WORK REQUEST:
From the records below, set down exactly the lines starting with the line that contains "The main cause: put" and going on through the line that contains "Point by point, 933.3". Nothing else is wanted.

SUPPLIED DATA:
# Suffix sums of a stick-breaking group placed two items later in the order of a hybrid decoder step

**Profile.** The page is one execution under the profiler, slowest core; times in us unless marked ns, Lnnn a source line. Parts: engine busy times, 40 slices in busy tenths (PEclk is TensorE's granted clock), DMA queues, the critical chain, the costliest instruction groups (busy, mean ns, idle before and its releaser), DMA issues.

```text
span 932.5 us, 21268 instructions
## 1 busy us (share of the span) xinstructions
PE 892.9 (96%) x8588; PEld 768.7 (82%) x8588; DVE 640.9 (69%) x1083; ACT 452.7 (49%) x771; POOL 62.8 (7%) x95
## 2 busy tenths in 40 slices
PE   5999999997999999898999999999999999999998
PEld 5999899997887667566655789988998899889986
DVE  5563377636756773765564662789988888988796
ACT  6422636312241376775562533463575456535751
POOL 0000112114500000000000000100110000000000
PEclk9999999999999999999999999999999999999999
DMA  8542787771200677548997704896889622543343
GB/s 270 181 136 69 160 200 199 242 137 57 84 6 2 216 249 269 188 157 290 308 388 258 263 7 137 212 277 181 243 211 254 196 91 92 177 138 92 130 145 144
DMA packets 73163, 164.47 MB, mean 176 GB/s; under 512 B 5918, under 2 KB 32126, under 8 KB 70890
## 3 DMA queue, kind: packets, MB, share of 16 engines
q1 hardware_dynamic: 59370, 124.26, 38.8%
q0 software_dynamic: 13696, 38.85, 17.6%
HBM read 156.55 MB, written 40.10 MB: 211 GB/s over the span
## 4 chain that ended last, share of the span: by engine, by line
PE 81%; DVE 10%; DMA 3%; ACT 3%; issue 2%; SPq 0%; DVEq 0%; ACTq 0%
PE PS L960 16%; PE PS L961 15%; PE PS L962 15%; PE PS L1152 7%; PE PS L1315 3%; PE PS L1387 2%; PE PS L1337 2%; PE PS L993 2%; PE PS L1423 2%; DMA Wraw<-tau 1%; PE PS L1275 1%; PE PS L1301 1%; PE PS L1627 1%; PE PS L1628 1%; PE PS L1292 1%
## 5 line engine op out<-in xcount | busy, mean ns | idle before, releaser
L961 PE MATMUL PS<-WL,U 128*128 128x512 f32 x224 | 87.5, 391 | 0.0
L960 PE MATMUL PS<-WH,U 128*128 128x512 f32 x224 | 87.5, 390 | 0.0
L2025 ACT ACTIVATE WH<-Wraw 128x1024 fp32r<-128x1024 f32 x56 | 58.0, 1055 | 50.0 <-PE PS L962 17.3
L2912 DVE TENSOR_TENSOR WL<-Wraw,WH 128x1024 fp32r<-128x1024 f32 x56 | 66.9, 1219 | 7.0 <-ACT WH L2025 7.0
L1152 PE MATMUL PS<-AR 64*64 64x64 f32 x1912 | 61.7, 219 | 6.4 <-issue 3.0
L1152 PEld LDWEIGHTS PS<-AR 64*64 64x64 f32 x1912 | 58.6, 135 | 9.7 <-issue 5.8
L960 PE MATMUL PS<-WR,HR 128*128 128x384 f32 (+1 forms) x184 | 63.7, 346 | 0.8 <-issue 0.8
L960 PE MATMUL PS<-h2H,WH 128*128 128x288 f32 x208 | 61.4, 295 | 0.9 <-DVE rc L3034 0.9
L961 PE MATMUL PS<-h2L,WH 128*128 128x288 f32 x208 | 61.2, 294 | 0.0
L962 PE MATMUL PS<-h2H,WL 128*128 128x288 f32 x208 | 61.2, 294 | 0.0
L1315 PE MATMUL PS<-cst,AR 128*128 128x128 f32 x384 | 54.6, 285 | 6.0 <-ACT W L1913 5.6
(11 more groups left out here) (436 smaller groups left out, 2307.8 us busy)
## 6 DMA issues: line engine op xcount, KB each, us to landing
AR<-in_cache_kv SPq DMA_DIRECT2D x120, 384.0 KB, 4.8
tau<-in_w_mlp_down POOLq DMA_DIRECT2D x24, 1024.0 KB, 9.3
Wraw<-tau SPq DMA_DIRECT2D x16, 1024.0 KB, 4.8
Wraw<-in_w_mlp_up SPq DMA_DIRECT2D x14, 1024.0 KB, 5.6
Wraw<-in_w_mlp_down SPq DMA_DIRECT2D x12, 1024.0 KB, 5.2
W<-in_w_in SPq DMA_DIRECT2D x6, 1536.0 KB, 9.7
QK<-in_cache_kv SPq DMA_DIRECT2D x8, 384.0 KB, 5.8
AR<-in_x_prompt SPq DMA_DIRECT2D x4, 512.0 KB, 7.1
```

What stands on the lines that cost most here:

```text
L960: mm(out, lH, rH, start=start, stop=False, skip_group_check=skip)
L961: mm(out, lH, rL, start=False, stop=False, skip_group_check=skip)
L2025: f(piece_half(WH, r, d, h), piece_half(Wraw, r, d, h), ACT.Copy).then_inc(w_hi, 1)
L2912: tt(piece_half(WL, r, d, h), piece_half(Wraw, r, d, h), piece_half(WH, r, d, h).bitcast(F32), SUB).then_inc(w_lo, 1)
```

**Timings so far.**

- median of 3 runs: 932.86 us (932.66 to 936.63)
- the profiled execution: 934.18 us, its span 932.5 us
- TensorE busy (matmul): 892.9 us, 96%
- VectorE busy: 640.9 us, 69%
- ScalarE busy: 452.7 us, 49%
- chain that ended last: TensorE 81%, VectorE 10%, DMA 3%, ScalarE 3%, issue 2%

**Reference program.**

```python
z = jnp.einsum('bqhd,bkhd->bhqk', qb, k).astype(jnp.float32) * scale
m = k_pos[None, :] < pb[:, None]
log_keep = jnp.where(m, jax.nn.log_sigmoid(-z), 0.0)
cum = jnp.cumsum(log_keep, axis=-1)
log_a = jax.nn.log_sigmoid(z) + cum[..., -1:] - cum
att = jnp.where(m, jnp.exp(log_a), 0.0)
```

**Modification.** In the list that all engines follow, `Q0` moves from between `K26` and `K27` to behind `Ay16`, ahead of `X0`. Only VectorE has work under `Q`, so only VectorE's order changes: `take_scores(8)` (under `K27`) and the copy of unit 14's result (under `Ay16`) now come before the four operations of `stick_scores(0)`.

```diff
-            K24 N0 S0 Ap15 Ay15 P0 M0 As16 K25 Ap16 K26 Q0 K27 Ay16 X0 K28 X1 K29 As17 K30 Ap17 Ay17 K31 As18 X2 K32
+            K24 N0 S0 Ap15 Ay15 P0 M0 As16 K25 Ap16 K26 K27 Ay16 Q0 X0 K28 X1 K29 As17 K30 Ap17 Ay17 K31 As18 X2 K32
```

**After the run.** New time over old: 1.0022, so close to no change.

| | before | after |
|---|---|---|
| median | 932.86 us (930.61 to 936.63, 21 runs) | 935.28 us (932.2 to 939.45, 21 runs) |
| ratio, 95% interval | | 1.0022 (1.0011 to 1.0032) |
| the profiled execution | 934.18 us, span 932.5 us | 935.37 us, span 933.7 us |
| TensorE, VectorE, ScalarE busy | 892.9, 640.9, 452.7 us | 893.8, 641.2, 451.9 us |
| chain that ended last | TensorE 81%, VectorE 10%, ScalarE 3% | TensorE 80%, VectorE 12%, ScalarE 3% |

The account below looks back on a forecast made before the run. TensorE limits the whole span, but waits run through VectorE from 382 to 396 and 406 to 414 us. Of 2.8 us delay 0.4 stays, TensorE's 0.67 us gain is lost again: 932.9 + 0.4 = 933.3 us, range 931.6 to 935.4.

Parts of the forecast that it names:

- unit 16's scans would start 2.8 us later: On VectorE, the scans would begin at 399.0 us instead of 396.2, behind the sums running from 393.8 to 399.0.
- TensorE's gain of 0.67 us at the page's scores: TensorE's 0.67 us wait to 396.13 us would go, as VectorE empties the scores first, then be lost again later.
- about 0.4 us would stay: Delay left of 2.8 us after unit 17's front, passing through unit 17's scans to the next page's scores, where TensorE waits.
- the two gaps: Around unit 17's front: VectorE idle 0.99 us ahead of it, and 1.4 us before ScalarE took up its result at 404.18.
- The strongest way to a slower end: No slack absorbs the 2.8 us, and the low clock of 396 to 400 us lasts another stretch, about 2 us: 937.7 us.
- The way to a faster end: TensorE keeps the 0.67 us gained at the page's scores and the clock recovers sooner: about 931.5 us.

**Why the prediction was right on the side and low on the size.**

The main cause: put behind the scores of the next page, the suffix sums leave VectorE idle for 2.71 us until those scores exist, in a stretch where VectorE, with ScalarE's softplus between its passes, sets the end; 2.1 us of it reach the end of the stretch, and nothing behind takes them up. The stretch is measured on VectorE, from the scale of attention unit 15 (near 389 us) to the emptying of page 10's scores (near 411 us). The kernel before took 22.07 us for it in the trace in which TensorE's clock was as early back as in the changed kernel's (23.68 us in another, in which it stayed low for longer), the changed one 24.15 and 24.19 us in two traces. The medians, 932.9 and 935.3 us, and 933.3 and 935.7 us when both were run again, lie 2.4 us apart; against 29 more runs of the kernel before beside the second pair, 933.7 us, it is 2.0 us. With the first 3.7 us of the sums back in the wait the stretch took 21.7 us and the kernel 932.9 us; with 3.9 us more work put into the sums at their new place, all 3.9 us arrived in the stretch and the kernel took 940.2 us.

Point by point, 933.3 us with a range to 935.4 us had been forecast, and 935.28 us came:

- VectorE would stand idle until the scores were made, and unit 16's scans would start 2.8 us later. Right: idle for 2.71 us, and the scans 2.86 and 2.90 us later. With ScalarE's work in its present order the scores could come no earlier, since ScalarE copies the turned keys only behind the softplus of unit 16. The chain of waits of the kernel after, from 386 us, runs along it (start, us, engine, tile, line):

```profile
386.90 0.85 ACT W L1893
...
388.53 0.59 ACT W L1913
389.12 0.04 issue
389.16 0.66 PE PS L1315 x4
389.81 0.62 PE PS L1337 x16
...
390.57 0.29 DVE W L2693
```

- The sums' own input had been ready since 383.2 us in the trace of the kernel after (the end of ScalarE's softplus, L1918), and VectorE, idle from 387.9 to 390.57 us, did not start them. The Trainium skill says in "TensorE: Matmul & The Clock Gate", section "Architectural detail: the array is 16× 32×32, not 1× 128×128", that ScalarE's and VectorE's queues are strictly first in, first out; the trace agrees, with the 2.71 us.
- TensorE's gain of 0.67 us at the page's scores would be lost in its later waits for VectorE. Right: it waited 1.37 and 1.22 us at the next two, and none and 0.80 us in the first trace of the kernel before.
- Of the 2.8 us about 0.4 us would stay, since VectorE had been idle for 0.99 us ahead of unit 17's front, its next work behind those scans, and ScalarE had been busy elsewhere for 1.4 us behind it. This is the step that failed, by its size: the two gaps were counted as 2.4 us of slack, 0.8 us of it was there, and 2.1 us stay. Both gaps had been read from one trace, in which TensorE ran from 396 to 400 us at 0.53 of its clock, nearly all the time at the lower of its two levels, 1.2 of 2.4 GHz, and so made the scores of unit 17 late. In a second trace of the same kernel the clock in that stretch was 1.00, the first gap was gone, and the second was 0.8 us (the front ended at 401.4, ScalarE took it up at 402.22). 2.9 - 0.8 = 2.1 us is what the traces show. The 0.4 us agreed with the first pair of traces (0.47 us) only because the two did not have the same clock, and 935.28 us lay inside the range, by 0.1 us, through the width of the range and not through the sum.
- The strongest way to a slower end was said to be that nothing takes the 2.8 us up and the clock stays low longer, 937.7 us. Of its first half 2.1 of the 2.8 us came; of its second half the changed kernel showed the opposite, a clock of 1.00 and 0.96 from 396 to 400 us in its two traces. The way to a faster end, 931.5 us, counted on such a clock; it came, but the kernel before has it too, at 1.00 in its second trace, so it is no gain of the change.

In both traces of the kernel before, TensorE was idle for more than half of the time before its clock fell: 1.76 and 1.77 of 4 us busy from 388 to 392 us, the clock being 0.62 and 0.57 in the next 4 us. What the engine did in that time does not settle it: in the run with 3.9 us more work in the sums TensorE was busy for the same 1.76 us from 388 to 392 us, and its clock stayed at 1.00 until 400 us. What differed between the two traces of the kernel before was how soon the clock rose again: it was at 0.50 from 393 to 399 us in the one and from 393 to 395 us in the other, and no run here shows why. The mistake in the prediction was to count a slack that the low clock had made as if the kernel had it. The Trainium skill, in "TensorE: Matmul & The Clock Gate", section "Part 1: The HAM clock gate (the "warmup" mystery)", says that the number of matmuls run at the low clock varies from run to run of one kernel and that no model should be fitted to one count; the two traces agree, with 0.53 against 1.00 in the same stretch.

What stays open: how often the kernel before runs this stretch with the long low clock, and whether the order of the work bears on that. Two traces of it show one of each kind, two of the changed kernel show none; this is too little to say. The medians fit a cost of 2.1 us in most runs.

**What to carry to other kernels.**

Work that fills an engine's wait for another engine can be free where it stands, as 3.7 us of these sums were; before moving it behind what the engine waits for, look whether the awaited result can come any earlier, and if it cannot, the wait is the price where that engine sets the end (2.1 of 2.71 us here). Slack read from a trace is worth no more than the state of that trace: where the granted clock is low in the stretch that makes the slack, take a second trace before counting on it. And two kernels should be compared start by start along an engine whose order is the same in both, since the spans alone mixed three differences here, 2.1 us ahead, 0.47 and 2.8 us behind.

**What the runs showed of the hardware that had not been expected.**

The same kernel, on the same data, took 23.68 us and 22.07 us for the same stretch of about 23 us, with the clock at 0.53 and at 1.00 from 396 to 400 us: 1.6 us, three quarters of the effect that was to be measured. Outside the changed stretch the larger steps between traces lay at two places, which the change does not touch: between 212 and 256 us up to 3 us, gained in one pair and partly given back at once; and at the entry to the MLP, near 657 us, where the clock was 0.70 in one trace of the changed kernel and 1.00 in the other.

OUTPUT OF THE EXERCISE:
The main cause: put behind the scores of the next page, the suffix sums leave VectorE idle for 2.71 us until those scores exist, in a stretch where VectorE, with ScalarE's softplus between its passes, sets the end; 2.1 us of it reach the end of the stretch, and nothing behind takes them up. The stretch is measured on VectorE, from the scale of attention unit 15 (near 389 us) to the emptying of page 10's scores (near 411 us). The kernel before took 22.07 us for it in the trace in which TensorE's clock was as early back as in the changed kernel's (23.68 us in another, in which it stayed low for longer), the changed one 24.15 and 24.19 us in two traces. The medians, 932.9 and 935.3 us, and 933.3 and 935.7 us when both were run again, lie 2.4 us apart; against 29 more runs of the kernel before beside the second pair, 933.7 us, it is 2.0 us. With the first 3.7 us of the sums back in the wait the stretch took 21.7 us and the kernel 932.9 us; with 3.9 us more work put into the sums at their new place, all 3.9 us arrived in the stretch and the kernel took 940.2 us.

Point by point, 933.3 us with a range to 935.4 us had been forecast, and 935.28 us came:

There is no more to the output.